**Activity**
Scan the lines below for the word "passes". Copy each line you find it in.
(Supplied data begins)
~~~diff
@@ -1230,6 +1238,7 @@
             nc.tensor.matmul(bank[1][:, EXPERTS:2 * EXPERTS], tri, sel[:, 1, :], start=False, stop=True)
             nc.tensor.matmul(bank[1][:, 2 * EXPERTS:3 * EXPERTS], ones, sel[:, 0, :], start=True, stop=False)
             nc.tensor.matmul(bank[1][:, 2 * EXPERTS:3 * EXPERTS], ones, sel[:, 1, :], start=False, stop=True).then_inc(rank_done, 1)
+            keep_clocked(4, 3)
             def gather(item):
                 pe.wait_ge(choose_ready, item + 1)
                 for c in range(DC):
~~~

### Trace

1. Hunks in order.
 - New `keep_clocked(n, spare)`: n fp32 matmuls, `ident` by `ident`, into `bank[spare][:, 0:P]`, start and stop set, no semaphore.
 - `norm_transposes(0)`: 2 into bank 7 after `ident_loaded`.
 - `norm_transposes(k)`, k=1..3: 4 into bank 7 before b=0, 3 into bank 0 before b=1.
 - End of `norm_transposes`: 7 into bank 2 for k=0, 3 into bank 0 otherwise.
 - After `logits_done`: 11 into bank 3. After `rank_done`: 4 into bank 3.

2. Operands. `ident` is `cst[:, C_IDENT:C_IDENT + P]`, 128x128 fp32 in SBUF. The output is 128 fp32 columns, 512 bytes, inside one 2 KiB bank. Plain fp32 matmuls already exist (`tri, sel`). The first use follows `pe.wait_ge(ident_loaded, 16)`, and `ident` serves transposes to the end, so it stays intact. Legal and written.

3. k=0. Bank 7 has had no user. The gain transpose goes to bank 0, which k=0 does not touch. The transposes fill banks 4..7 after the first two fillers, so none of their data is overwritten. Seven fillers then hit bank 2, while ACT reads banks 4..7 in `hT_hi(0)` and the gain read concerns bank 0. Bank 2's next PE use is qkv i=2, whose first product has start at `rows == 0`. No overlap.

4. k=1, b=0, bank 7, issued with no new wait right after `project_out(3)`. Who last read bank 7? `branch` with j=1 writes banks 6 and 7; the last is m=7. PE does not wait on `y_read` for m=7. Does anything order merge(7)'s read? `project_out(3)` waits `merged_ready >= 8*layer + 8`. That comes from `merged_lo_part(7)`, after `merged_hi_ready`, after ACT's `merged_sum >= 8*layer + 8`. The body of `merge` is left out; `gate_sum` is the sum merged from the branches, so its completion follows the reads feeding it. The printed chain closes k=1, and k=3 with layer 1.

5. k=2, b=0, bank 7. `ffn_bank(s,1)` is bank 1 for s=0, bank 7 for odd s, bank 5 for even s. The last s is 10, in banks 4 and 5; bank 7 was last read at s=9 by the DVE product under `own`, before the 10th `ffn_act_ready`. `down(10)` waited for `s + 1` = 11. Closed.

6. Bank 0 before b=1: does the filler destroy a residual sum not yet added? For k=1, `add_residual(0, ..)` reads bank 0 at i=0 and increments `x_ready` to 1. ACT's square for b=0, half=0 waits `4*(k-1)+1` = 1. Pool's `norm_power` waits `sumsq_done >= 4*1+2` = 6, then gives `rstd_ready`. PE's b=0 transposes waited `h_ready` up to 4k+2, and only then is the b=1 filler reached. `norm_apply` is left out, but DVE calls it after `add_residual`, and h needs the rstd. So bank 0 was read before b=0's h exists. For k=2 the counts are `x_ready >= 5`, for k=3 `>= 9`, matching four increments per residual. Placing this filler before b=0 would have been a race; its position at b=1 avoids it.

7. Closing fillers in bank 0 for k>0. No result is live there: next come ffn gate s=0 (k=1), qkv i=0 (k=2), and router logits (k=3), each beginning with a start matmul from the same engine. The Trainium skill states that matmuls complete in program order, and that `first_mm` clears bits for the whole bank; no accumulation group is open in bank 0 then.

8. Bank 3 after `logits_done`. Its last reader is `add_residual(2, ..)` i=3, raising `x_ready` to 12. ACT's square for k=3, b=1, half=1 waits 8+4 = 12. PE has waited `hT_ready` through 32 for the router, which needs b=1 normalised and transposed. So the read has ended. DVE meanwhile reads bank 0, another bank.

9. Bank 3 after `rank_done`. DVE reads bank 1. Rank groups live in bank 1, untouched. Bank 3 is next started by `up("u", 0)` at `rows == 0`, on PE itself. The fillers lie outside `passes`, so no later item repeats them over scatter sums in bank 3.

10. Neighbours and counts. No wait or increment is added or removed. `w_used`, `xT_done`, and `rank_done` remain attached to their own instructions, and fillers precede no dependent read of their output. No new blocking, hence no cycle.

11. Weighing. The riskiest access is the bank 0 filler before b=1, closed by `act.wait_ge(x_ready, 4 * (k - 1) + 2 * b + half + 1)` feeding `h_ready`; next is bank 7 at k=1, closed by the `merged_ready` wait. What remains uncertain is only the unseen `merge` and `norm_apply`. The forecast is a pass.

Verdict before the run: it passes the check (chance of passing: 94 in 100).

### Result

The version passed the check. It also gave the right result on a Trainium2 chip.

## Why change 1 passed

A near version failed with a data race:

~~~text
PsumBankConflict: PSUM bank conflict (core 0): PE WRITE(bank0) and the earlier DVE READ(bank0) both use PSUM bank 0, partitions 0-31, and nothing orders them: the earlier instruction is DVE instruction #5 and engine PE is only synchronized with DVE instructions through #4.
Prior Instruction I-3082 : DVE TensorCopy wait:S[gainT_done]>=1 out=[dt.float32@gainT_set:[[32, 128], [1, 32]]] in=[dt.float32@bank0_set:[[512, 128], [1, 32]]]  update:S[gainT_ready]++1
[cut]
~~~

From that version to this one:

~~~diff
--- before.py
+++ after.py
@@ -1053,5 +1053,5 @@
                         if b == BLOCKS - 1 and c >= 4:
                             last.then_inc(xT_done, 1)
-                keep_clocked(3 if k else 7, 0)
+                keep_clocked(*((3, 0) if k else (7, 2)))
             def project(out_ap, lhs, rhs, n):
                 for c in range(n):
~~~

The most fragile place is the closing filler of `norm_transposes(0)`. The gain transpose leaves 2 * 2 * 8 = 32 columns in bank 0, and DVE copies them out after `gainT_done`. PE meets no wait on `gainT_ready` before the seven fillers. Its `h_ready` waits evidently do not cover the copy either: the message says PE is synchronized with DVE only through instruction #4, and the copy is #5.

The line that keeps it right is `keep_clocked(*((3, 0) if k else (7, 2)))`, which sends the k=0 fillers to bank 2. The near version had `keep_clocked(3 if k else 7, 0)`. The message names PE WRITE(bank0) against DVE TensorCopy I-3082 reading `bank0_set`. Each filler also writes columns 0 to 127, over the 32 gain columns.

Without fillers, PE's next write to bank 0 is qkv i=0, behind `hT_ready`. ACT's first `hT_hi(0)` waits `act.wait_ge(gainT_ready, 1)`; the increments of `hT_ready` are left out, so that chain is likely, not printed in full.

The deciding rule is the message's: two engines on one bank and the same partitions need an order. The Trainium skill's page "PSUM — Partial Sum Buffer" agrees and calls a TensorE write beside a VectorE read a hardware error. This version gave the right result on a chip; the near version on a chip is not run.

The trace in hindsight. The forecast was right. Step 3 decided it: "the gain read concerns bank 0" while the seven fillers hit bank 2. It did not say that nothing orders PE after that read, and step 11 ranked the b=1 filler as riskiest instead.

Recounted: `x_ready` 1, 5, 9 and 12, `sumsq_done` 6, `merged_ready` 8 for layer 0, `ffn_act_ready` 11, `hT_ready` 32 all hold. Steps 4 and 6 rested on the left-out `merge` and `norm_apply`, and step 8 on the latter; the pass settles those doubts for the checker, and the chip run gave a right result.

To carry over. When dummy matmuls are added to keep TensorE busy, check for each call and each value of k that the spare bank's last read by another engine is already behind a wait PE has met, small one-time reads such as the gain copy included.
(Supplied data ends)
**Result of this task**
9. Bank 3 after `rank_done`. DVE reads bank 1. Rank groups live in bank 1, untouched. Bank 3 is next started by `up("u", 0)` at `rows == 0`, on PE itself. The fillers lie outside `passes`, so no later item repeats them over scatter sums in bank 3.
Verdict before the run: it passes the check (chance of passing: 94 in 100).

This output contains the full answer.